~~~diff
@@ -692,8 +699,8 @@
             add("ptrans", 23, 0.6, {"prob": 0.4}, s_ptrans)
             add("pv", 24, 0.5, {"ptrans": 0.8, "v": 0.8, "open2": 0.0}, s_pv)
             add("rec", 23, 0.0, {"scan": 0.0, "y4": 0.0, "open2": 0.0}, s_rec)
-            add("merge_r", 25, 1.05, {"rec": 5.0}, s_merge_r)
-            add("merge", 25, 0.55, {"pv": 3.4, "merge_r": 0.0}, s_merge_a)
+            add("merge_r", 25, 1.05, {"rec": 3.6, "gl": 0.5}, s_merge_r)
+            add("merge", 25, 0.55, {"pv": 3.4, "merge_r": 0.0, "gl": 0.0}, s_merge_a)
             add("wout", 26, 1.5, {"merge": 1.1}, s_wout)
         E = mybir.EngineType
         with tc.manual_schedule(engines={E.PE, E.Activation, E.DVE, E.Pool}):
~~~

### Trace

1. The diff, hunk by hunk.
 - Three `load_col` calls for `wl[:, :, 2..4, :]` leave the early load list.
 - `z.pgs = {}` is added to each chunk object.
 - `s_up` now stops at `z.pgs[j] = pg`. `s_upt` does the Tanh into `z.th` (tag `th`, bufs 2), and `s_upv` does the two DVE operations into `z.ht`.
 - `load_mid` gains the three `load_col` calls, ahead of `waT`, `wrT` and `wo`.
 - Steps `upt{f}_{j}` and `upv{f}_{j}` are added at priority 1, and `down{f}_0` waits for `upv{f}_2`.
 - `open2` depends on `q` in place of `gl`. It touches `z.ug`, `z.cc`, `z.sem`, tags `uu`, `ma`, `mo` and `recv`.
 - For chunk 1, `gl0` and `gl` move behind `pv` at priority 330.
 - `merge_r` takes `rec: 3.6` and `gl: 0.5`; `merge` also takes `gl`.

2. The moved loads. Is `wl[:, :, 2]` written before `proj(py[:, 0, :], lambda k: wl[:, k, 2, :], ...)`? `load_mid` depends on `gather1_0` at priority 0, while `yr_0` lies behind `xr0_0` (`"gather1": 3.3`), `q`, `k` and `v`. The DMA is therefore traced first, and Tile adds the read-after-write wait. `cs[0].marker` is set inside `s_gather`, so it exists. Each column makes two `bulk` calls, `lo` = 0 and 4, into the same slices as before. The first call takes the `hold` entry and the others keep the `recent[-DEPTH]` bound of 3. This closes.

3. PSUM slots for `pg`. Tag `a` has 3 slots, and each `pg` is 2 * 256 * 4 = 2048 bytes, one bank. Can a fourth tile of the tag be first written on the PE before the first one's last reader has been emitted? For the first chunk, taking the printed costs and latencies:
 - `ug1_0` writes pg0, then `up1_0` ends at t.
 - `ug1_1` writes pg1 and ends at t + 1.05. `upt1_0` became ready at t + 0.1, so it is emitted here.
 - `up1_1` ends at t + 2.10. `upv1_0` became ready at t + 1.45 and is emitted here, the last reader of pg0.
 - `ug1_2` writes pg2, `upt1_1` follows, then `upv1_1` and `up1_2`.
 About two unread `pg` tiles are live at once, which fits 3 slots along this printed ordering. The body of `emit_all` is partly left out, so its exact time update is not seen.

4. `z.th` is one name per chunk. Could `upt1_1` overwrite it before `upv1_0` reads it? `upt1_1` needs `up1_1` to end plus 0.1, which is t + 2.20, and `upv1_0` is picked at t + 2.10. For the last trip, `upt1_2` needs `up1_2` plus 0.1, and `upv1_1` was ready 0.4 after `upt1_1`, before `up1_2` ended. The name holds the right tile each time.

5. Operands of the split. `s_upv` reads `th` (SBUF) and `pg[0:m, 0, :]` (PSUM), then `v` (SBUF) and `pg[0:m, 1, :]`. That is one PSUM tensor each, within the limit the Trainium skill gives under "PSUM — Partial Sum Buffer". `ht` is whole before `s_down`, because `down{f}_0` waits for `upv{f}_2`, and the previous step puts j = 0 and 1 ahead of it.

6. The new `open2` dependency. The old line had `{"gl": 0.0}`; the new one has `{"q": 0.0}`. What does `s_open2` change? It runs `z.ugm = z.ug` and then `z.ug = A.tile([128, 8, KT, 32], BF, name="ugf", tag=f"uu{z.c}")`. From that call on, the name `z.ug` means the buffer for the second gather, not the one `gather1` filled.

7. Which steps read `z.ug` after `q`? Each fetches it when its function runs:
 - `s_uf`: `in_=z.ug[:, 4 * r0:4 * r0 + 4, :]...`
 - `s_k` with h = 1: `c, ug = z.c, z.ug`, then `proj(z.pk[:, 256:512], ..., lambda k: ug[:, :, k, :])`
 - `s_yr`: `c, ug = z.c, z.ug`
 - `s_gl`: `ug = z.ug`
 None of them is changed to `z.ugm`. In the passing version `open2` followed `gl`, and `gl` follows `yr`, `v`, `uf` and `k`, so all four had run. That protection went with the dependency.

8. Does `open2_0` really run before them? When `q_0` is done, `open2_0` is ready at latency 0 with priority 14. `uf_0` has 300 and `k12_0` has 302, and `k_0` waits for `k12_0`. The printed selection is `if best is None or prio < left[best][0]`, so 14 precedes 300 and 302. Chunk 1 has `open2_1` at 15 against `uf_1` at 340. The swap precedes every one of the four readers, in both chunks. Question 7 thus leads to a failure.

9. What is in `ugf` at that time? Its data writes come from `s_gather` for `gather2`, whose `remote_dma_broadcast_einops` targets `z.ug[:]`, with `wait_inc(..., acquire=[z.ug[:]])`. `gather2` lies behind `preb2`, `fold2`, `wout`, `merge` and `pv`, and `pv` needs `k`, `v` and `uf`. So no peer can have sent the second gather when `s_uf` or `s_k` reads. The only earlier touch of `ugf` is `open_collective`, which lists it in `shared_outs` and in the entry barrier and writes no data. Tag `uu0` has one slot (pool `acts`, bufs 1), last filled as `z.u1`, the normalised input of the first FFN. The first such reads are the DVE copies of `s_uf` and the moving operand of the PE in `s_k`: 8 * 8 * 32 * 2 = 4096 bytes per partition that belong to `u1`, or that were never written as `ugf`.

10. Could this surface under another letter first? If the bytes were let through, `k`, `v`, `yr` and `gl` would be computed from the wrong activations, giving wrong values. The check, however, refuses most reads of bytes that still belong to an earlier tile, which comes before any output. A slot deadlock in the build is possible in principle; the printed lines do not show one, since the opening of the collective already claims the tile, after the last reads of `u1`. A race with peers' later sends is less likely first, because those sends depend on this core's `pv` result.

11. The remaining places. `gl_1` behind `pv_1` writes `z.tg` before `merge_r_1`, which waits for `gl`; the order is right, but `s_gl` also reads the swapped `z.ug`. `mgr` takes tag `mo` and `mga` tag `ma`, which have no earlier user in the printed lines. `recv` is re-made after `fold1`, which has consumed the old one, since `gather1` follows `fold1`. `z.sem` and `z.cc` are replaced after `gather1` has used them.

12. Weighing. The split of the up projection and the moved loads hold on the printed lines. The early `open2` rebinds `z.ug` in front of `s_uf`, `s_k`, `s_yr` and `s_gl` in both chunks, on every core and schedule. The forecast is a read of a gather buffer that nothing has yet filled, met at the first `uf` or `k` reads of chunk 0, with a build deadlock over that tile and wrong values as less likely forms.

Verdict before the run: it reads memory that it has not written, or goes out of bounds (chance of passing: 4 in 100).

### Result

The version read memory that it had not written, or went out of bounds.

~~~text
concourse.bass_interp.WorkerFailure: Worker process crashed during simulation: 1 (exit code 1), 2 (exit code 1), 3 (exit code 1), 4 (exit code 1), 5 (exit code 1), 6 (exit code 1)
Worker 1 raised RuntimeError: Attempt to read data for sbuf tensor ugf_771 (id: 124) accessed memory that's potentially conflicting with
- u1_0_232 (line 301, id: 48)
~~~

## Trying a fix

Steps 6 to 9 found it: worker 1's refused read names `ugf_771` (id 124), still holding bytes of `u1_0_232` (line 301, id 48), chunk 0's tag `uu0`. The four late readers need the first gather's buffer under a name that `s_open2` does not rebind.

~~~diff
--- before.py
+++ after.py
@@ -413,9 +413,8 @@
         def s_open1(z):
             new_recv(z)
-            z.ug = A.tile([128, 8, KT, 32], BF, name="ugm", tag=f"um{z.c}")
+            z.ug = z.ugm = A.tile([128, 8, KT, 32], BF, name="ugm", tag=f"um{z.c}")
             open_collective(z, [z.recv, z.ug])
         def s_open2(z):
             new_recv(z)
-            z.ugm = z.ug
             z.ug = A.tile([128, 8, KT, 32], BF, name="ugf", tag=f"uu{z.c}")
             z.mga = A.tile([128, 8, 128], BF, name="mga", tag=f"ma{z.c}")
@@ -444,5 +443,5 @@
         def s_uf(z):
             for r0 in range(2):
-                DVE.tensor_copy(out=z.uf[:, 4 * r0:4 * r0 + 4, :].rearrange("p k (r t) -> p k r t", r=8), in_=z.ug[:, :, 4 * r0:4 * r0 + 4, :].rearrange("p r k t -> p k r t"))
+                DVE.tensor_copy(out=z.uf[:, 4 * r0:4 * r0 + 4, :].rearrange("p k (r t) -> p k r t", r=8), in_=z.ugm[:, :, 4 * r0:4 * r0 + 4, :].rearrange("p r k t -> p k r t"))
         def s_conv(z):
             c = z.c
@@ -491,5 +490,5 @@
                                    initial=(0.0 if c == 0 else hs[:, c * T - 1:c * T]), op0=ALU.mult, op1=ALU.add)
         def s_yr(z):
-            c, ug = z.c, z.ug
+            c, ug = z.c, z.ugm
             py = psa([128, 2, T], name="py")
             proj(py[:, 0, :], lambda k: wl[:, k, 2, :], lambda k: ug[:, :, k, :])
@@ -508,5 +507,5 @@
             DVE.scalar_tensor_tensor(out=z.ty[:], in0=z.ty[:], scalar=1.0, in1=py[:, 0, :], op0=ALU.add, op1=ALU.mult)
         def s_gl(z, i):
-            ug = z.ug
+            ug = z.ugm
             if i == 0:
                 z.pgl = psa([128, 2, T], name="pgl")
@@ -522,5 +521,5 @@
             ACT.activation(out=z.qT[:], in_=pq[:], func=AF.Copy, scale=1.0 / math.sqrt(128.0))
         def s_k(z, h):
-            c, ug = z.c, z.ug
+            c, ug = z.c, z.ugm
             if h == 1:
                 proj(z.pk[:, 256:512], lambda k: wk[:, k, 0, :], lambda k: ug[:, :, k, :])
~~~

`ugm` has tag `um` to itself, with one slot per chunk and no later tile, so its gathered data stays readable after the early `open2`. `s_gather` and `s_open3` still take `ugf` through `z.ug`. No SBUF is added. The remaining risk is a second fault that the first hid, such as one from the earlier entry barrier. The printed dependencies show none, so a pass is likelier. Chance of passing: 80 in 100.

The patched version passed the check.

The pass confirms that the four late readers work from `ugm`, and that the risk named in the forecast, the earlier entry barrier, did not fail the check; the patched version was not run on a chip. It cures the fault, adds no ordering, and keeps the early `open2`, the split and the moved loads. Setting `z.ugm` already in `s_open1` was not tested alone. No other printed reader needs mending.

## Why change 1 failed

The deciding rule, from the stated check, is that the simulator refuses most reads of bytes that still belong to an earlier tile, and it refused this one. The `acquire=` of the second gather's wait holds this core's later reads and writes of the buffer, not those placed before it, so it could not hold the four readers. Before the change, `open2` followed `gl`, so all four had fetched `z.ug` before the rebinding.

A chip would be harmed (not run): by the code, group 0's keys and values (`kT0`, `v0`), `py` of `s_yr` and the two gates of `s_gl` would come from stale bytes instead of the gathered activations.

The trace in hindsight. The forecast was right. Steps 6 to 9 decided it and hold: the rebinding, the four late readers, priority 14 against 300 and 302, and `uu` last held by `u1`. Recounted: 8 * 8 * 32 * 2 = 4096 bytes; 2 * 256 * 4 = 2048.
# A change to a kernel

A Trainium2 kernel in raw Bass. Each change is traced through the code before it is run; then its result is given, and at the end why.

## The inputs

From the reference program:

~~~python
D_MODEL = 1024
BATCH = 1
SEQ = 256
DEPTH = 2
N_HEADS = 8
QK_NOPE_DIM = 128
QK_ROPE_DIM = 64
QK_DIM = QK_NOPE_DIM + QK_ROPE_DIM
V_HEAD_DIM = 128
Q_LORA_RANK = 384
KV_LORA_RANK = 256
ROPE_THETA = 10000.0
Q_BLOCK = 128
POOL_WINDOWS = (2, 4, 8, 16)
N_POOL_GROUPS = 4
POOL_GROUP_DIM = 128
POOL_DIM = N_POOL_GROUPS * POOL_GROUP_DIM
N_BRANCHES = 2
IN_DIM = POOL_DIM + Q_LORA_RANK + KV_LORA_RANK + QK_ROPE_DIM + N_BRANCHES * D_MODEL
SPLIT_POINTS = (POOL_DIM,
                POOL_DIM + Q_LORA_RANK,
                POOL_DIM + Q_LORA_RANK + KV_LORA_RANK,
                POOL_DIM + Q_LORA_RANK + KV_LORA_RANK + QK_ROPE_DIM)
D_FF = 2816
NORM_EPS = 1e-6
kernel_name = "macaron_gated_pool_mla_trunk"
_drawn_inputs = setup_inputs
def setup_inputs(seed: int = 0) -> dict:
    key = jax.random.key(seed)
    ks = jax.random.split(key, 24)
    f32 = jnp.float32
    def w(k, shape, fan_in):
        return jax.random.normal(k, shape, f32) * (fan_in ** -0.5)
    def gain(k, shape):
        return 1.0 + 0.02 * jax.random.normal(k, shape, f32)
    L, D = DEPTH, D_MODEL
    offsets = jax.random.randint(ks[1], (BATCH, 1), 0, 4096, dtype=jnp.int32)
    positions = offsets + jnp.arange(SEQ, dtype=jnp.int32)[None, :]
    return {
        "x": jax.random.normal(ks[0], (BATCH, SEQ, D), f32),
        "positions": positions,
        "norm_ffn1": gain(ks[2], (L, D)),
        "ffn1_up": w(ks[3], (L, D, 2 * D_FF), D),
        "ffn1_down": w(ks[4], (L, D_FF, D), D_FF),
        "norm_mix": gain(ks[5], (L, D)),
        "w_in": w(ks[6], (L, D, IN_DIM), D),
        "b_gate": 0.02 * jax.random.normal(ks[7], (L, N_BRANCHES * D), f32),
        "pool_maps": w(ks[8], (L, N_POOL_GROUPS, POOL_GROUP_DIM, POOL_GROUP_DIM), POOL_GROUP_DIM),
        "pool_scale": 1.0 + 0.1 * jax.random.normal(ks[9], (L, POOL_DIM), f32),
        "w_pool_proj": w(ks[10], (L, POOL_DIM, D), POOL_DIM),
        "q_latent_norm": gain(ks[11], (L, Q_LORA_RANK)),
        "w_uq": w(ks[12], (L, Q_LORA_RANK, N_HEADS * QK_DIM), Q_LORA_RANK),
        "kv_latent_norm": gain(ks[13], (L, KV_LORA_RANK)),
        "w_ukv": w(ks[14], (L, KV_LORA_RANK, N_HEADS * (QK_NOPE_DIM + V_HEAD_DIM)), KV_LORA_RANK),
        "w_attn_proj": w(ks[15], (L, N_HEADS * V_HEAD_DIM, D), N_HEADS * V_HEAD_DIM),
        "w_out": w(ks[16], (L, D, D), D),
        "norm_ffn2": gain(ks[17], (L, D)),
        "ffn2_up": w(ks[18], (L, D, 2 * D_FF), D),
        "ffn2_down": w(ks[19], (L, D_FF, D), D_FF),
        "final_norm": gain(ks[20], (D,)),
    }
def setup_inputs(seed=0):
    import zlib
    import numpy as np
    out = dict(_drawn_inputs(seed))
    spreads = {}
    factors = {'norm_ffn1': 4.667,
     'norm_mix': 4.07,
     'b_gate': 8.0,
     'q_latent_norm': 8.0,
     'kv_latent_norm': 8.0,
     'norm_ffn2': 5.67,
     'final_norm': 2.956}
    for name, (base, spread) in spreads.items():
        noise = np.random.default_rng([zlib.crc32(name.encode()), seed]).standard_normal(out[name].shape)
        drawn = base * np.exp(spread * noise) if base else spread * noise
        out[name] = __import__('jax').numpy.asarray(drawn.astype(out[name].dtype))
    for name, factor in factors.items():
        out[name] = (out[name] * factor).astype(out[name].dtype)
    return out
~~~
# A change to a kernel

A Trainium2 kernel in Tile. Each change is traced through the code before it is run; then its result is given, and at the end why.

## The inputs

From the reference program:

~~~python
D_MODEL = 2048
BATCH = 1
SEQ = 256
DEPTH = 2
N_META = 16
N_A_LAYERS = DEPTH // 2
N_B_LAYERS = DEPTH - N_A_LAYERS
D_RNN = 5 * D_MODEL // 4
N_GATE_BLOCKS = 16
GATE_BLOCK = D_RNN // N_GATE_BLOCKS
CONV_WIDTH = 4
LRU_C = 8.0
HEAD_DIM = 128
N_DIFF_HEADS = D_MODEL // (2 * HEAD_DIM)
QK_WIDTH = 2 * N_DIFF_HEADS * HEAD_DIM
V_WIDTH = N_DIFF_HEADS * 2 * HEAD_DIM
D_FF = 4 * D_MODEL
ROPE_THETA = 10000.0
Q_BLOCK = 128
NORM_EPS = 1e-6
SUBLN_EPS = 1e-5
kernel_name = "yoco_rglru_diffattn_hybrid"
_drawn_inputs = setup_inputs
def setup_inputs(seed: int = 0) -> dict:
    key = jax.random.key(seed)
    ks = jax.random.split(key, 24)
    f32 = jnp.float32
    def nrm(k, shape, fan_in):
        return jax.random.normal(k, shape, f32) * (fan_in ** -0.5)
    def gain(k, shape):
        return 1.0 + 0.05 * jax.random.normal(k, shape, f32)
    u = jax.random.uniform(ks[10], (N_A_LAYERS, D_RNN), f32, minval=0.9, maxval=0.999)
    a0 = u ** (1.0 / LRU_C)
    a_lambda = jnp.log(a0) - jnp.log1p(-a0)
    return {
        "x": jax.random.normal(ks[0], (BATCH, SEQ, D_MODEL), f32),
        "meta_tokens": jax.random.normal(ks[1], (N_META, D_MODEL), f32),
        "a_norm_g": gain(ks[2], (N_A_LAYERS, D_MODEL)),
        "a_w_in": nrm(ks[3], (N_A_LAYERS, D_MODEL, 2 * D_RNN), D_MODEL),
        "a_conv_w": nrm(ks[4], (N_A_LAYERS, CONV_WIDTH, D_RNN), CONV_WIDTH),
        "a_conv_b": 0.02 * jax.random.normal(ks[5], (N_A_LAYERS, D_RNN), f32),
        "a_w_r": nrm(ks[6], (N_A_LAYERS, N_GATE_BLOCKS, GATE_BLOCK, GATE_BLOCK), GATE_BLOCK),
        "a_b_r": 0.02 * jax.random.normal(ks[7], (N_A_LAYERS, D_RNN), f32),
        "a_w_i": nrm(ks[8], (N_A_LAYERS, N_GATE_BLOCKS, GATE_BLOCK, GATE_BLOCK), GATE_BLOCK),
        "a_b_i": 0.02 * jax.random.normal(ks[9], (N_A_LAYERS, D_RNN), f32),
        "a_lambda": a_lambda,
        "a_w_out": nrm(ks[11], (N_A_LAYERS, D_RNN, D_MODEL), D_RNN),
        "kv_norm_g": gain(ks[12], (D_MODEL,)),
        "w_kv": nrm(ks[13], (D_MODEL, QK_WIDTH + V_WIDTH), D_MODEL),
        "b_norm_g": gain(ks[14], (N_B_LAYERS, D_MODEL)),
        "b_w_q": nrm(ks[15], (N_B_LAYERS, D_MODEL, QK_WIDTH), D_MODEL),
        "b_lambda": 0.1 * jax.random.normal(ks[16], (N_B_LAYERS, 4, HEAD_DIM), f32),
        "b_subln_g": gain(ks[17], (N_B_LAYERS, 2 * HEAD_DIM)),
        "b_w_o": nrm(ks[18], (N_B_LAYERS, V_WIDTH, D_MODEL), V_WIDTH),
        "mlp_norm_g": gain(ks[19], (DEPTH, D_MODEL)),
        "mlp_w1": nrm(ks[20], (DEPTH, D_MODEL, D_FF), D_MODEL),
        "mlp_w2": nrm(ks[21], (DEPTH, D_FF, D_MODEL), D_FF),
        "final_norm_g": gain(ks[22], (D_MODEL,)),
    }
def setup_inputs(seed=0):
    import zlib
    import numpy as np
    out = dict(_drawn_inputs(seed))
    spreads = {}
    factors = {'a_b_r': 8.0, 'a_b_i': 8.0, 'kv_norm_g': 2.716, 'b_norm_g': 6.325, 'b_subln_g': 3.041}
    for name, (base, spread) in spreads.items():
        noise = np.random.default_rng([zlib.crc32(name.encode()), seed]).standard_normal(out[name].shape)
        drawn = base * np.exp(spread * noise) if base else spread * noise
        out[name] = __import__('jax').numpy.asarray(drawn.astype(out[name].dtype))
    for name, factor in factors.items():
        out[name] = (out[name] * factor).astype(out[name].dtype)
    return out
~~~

══════════════════════════════

_Directions_
List each line of the records that holds the string "slots".

_Response to the task_
3. PSUM slots for `pg`. Tag `a` has 3 slots, and each `pg` is 2 * 256 * 4 = 2048 bytes, one bank. Can a fourth tile of the tag be first written on the PE before the first one's last reader has been emitted? For the first chunk, taking the printed costs and latencies:
 About two unread `pg` tiles are live at once, which fits 3 slots along this printed ordering. The body of `emit_all` is partly left out, so its exact time update is not seen.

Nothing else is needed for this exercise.